ENTRIES SUPPLIED =
────────────────────────────────────────

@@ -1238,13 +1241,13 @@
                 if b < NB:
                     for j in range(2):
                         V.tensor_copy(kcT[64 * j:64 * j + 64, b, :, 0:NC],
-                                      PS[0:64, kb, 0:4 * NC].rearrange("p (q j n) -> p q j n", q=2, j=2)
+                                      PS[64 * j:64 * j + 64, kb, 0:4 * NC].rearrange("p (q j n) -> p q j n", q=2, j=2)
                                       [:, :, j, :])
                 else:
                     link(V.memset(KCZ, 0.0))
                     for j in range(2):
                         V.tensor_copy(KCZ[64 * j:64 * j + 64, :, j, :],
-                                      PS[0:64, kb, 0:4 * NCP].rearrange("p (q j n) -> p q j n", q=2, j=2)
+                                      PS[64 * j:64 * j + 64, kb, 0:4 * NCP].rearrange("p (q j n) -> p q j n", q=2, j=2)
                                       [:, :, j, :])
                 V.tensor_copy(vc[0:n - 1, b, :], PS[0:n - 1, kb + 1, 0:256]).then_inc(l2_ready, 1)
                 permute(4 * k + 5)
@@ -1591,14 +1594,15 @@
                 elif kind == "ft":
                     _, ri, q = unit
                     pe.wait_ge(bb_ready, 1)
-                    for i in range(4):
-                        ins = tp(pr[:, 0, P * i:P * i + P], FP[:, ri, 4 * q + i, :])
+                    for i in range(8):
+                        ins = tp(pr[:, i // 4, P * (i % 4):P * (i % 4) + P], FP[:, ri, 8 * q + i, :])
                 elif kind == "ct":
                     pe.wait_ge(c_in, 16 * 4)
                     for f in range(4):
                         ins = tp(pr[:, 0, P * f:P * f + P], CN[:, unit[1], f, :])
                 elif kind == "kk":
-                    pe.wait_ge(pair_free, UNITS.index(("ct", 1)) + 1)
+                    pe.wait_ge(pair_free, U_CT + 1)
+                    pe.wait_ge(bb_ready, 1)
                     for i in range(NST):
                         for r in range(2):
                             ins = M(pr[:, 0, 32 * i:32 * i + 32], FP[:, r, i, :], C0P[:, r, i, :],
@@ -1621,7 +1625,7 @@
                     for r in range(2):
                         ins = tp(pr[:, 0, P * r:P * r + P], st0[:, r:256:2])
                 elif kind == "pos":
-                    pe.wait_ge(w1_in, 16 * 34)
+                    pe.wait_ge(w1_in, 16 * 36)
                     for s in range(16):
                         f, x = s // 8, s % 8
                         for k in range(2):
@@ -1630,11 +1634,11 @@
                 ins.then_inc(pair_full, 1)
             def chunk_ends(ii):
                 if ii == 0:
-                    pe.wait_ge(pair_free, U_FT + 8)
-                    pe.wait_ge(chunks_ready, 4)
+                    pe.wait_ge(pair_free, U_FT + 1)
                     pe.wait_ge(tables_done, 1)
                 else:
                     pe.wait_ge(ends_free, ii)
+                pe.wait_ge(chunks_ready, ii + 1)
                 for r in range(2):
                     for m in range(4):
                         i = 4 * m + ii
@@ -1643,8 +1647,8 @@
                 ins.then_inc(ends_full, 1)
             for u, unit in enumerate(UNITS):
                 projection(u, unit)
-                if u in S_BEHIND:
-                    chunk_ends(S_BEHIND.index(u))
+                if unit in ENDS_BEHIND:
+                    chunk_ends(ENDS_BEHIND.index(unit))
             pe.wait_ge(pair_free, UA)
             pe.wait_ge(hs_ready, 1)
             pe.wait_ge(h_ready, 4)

────────────────────────────────────────

WORK TO COMPLETE =
A word-for-word restatement of the records above from the line containing "ins = tp(pr[:, 0, P * f:P" to their final line is all the answer should hold.

ANSWER TO THE PROBLEM =
                         ins = tp(pr[:, 0, P * f:P * f + P], CN[:, unit[1], f, :])
                 elif kind == "kk":
-                    pe.wait_ge(pair_free, UNITS.index(("ct", 1)) + 1)
+                    pe.wait_ge(pair_free, U_CT + 1)
+                    pe.wait_ge(bb_ready, 1)
                     for i in range(NST):
                         for r in range(2):
                             ins = M(pr[:, 0, 32 * i:32 * i + 32], FP[:, r, i, :], C0P[:, r, i, :],
@@ -1621,7 +1625,7 @@
                     for r in range(2):
                         ins = tp(pr[:, 0, P * r:P * r + P], st0[:, r:256:2])
                 elif kind == "pos":
-                    pe.wait_ge(w1_in, 16 * 34)
+                    pe.wait_ge(w1_in, 16 * 36)
                     for s in range(16):
                         f, x = s // 8, s % 8
                         for k in range(2):
@@ -1630,11 +1634,11 @@
                 ins.then_inc(pair_full, 1)
             def chunk_ends(ii):
                 if ii == 0:
-                    pe.wait_ge(pair_free, U_FT + 8)
-                    pe.wait_ge(chunks_ready, 4)
+                    pe.wait_ge(pair_free, U_FT + 1)
                     pe.wait_ge(tables_done, 1)
                 else:
                     pe.wait_ge(ends_free, ii)
+                pe.wait_ge(chunks_ready, ii + 1)
                 for r in range(2):
                     for m in range(4):
                         i = 4 * m + ii
@@ -1643,8 +1647,8 @@
                 ins.then_inc(ends_full, 1)
             for u, unit in enumerate(UNITS):
                 projection(u, unit)
-                if u in S_BEHIND:
-                    chunk_ends(S_BEHIND.index(u))
+                if unit in ENDS_BEHIND:
+                    chunk_ends(ENDS_BEHIND.index(unit))
             pe.wait_ge(pair_free, UA)
             pe.wait_ge(hs_ready, 1)
             pe.wait_ge(h_ready, 4)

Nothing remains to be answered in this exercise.